Data extracted from a collection
----------------------------------------

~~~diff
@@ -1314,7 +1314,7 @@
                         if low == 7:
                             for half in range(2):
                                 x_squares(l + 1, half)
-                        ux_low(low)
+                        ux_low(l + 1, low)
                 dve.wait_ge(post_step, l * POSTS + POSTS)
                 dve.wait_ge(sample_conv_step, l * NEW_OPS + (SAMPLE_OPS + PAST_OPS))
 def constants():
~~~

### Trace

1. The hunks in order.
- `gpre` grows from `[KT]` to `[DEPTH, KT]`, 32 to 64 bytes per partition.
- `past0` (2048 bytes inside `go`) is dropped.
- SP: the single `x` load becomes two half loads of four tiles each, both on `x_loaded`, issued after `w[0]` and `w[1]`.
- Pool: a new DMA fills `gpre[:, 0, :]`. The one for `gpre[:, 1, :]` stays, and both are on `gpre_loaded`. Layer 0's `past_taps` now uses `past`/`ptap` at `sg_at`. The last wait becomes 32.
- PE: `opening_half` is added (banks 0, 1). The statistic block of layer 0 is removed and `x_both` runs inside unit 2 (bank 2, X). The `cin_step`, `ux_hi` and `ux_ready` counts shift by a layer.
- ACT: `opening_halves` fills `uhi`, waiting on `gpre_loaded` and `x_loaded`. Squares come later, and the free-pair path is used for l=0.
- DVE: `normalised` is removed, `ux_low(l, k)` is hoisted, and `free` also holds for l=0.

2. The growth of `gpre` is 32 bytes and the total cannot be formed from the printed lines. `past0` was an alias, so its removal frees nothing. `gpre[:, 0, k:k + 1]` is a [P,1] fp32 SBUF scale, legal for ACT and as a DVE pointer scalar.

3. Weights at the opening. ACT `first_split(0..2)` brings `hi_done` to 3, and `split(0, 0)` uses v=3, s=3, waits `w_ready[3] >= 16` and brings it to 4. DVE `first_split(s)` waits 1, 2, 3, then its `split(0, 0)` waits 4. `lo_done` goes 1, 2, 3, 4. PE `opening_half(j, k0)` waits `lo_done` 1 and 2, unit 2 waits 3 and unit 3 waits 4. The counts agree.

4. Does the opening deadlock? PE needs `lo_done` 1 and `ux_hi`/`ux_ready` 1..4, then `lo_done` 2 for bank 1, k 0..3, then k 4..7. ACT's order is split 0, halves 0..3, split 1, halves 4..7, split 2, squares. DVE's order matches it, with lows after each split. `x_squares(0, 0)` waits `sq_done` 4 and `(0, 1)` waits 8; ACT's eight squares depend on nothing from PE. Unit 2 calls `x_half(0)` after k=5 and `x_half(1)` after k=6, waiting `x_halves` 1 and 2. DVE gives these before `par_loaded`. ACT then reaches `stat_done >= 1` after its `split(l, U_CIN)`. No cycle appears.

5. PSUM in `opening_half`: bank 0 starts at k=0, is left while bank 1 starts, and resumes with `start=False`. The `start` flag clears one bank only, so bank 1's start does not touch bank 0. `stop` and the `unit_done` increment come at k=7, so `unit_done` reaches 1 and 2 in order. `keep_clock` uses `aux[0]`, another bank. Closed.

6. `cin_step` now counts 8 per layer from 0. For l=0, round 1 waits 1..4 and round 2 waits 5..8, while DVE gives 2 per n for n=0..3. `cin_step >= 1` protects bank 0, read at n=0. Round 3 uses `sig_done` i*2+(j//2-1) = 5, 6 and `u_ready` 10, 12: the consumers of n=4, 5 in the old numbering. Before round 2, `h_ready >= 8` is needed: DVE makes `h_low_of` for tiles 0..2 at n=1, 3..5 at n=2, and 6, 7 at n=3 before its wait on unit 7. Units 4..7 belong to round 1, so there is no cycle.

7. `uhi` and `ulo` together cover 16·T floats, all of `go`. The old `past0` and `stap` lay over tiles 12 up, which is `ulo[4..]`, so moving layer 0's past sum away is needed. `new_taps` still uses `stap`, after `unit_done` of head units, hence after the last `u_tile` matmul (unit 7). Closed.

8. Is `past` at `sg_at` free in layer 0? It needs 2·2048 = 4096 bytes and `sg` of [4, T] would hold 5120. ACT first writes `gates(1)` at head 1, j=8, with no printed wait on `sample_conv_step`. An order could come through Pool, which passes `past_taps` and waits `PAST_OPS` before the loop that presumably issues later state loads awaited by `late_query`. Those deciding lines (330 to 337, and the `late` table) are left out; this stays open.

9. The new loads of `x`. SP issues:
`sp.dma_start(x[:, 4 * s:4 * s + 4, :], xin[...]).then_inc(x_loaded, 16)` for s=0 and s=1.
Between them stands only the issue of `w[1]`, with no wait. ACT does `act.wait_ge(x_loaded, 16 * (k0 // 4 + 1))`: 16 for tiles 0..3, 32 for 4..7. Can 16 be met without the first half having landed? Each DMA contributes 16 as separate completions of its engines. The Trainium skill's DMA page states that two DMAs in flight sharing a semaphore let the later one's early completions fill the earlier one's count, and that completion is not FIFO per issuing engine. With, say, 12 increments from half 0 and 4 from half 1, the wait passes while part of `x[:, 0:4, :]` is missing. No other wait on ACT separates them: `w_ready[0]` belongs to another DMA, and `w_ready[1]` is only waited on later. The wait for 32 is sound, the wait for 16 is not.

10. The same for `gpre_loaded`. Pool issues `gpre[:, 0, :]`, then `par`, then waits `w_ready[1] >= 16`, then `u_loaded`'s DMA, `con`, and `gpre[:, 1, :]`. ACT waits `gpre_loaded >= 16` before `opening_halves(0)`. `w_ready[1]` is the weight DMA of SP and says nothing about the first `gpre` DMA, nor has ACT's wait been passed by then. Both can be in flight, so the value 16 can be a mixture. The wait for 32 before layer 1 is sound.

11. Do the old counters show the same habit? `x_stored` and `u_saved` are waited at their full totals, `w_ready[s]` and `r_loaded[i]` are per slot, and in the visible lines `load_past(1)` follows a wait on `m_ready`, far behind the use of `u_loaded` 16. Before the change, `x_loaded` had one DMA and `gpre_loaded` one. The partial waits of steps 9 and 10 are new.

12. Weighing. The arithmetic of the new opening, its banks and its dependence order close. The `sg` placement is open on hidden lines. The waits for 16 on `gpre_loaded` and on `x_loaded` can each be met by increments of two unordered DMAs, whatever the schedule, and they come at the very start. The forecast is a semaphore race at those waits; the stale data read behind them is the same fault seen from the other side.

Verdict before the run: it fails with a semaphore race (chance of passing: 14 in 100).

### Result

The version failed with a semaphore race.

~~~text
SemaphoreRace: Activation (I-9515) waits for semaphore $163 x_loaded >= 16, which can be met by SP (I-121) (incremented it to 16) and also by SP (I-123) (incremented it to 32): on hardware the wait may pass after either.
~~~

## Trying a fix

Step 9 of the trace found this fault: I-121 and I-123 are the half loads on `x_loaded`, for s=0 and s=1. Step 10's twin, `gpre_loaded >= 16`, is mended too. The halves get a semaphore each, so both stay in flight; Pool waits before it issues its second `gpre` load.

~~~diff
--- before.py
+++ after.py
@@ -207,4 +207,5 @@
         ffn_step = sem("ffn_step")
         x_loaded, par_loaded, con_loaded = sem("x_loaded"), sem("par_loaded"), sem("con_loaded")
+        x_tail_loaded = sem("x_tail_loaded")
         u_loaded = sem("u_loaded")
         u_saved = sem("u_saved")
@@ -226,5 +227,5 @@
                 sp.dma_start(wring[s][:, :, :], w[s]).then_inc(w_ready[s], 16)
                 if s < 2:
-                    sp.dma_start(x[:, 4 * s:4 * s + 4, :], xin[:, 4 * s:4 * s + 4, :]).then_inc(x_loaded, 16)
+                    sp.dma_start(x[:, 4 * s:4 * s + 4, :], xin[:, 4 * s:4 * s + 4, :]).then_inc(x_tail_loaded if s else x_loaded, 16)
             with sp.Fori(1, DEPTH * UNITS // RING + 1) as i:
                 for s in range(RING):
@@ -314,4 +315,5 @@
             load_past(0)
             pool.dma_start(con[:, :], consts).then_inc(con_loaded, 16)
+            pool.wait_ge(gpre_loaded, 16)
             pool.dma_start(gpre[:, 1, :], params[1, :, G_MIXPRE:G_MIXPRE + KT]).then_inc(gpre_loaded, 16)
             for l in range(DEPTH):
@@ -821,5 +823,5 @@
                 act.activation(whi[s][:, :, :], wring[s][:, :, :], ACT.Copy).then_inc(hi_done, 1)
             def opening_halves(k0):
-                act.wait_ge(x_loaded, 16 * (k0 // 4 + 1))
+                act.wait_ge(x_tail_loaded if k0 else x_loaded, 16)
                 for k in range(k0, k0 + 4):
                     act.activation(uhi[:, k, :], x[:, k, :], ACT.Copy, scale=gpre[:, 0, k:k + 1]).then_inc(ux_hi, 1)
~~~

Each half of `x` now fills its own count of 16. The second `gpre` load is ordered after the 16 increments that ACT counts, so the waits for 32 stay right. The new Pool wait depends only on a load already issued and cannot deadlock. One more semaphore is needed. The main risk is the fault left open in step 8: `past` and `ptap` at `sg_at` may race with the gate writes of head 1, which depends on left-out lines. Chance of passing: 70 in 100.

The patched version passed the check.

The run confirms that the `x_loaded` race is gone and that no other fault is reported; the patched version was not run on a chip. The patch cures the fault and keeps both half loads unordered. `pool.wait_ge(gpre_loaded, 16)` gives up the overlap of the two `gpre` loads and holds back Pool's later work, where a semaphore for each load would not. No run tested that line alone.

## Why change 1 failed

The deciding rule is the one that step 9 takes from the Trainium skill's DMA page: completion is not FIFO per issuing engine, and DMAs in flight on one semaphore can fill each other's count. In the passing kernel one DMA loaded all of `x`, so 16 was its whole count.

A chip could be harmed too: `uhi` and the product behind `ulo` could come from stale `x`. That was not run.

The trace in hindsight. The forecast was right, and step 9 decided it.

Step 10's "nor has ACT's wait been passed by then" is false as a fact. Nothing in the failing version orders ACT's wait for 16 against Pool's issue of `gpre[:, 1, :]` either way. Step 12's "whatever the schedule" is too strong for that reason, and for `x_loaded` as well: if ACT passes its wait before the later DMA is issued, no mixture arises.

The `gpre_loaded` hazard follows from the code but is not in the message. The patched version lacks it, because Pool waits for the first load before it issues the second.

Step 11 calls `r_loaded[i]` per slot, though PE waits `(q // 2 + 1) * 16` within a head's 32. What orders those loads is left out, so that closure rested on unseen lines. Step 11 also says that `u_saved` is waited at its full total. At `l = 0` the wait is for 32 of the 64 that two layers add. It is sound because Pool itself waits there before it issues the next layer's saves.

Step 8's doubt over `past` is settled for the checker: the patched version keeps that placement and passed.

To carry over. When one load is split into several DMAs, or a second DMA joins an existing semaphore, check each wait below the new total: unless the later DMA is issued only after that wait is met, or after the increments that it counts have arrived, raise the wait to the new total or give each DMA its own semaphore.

----------------------------------------

(Task item) Return the span of lines in the data above that opens at the line with "1. The hunks in order." and closes at the line with "4. Does the", exactly, ends included, nothing else.

(Answer box)
1. The hunks in order.
- `gpre` grows from `[KT]` to `[DEPTH, KT]`, 32 to 64 bytes per partition.
- `past0` (2048 bytes inside `go`) is dropped.
- SP: the single `x` load becomes two half loads of four tiles each, both on `x_loaded`, issued after `w[0]` and `w[1]`.
- Pool: a new DMA fills `gpre[:, 0, :]`. The one for `gpre[:, 1, :]` stays, and both are on `gpre_loaded`. Layer 0's `past_taps` now uses `past`/`ptap` at `sg_at`. The last wait becomes 32.
- PE: `opening_half` is added (banks 0, 1). The statistic block of layer 0 is removed and `x_both` runs inside unit 2 (bank 2, X). The `cin_step`, `ux_hi` and `ux_ready` counts shift by a layer.
- ACT: `opening_halves` fills `uhi`, waiting on `gpre_loaded` and `x_loaded`. Squares come later, and the free-pair path is used for l=0.
- DVE: `normalised` is removed, `ux_low(l, k)` is hoisted, and `free` also holds for l=0.

2. The growth of `gpre` is 32 bytes and the total cannot be formed from the printed lines. `past0` was an alias, so its removal frees nothing. `gpre[:, 0, k:k + 1]` is a [P,1] fp32 SBUF scale, legal for ACT and as a DVE pointer scalar.

3. Weights at the opening. ACT `first_split(0..2)` brings `hi_done` to 3, and `split(0, 0)` uses v=3, s=3, waits `w_ready[3] >= 16` and brings it to 4. DVE `first_split(s)` waits 1, 2, 3, then its `split(0, 0)` waits 4. `lo_done` goes 1, 2, 3, 4. PE `opening_half(j, k0)` waits `lo_done` 1 and 2, unit 2 waits 3 and unit 3 waits 4. The counts agree.

4. Does the opening deadlock? PE needs `lo_done` 1 and `ux_hi`/`ux_ready` 1..4, then `lo_done` 2 for bank 1, k 0..3, then k 4..7. ACT's order is split 0, halves 0..3, split 1, halves 4..7, split 2, squares. DVE's order matches it, with lows after each split. `x_squares(0, 0)` waits `sq_done` 4 and `(0, 1)` waits 8; ACT's eight squares depend on nothing from PE. Unit 2 calls `x_half(0)` after k=5 and `x_half(1)` after k=6, waiting `x_halves` 1 and 2. DVE gives these before `par_loaded`. ACT then reaches `stat_done >= 1` after its `split(l, U_CIN)`. No cycle appears.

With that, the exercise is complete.